> _Problem statement_
Output exactly the lines below, starting with the line that has "LO_FRONT = 640" and going on through the line that has "return before if", both included, and no other lines.

> _Records from a data collection_
********

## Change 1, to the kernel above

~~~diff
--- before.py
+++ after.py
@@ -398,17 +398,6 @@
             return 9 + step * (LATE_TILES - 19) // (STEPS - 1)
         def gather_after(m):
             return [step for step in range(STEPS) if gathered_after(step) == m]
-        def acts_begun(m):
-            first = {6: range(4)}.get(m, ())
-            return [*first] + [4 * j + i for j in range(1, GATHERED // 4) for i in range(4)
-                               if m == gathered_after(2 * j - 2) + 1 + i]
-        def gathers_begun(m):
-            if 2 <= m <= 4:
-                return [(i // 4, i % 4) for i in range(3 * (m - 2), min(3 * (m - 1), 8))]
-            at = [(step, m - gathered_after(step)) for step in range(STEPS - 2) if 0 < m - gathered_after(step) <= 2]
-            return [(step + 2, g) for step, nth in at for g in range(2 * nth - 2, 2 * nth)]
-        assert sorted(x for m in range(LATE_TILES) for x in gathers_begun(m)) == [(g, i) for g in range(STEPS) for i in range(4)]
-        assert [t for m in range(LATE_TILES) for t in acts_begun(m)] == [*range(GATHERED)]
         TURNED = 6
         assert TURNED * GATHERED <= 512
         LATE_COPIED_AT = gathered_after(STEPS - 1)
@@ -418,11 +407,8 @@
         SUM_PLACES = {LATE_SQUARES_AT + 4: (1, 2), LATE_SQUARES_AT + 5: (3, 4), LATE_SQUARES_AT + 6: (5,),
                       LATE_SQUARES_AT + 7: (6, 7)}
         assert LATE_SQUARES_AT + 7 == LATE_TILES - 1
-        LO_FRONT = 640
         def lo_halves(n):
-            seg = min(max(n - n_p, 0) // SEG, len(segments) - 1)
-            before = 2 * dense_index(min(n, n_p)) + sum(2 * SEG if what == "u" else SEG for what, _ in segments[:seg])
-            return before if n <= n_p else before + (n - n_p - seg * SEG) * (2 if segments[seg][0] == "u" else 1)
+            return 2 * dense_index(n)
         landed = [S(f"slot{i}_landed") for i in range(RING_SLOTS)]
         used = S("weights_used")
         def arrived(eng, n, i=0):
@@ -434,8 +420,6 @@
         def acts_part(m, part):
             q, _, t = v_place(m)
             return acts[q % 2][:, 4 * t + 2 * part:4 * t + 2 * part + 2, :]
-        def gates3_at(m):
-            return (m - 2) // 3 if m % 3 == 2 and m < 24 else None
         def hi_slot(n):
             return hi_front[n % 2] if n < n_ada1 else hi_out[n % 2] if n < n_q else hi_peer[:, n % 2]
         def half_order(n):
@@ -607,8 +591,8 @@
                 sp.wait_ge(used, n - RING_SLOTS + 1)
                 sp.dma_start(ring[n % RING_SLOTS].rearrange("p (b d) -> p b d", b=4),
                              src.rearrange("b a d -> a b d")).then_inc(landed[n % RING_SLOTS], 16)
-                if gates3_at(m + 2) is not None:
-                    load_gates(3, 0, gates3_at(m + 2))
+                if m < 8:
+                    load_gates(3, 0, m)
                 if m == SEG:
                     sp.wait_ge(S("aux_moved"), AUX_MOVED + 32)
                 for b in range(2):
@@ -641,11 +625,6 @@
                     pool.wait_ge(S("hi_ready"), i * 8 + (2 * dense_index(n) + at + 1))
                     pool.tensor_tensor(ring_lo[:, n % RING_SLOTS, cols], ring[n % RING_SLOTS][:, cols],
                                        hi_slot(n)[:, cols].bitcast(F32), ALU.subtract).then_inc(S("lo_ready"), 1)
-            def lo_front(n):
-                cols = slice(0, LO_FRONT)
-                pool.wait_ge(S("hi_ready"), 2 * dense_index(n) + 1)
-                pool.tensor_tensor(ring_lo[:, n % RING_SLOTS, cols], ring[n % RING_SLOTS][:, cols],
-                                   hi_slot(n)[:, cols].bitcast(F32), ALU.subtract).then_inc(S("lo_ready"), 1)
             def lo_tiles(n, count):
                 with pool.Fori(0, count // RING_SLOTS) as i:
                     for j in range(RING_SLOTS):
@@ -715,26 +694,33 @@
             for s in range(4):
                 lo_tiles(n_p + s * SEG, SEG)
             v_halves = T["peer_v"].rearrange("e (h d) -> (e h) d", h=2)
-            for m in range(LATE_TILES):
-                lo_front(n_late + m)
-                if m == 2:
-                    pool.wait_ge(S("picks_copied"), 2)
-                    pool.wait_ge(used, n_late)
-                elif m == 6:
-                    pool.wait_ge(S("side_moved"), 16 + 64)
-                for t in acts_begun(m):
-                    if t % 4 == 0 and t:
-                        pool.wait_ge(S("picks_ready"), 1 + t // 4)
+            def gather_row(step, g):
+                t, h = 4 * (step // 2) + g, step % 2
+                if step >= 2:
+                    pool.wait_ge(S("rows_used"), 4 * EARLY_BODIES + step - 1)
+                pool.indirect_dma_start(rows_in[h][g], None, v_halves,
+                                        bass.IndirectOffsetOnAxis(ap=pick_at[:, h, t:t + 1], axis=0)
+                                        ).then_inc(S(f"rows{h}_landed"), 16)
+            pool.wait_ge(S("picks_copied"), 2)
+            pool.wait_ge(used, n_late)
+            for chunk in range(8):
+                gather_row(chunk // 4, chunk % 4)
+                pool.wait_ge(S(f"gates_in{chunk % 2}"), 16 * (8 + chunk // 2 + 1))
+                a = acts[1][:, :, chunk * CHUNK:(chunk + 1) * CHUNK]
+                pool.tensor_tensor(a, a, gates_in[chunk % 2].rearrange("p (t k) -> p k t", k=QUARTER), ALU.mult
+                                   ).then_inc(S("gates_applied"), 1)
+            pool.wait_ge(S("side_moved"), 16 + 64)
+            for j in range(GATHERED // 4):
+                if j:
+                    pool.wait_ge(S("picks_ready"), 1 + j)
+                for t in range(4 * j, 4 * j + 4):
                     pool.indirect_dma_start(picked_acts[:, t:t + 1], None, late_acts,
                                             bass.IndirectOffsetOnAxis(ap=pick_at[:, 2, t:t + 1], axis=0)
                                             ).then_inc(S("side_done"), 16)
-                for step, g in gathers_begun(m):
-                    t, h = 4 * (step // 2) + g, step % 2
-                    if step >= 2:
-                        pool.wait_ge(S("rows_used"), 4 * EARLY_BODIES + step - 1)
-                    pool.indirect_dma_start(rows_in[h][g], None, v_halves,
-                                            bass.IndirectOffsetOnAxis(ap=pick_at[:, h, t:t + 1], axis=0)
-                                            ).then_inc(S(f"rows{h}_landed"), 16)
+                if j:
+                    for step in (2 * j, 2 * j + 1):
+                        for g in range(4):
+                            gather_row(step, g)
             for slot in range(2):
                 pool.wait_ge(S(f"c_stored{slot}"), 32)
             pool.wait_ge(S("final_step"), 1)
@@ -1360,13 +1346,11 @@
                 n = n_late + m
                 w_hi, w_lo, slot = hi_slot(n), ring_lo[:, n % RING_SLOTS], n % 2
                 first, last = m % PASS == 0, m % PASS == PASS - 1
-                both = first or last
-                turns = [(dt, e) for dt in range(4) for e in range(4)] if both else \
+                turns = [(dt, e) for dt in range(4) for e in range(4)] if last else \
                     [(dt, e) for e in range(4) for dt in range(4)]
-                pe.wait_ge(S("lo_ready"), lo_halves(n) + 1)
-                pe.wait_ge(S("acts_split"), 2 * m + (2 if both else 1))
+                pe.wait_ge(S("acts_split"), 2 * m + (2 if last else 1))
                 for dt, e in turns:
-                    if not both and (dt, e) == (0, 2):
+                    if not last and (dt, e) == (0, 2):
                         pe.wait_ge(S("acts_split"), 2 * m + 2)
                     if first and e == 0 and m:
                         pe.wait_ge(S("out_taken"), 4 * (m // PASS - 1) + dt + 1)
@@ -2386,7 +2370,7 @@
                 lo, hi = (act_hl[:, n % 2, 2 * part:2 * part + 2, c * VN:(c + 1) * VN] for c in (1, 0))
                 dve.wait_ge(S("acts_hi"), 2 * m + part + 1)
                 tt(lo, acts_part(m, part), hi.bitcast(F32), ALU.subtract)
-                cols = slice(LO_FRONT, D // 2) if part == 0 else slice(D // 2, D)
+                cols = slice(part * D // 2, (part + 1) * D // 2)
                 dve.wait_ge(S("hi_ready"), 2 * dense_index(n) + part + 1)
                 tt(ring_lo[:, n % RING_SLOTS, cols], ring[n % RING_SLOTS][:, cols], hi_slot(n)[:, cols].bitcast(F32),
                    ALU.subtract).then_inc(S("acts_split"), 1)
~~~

********

> _Result_
-        LO_FRONT = 640
         def lo_halves(n):
-            seg = min(max(n - n_p, 0) // SEG, len(segments) - 1)
-            before = 2 * dense_index(min(n, n_p)) + sum(2 * SEG if what == "u" else SEG for what, _ in segments[:seg])
-            return before if n <= n_p else before + (n - n_p - seg * SEG) * (2 if segments[seg][0] == "u" else 1)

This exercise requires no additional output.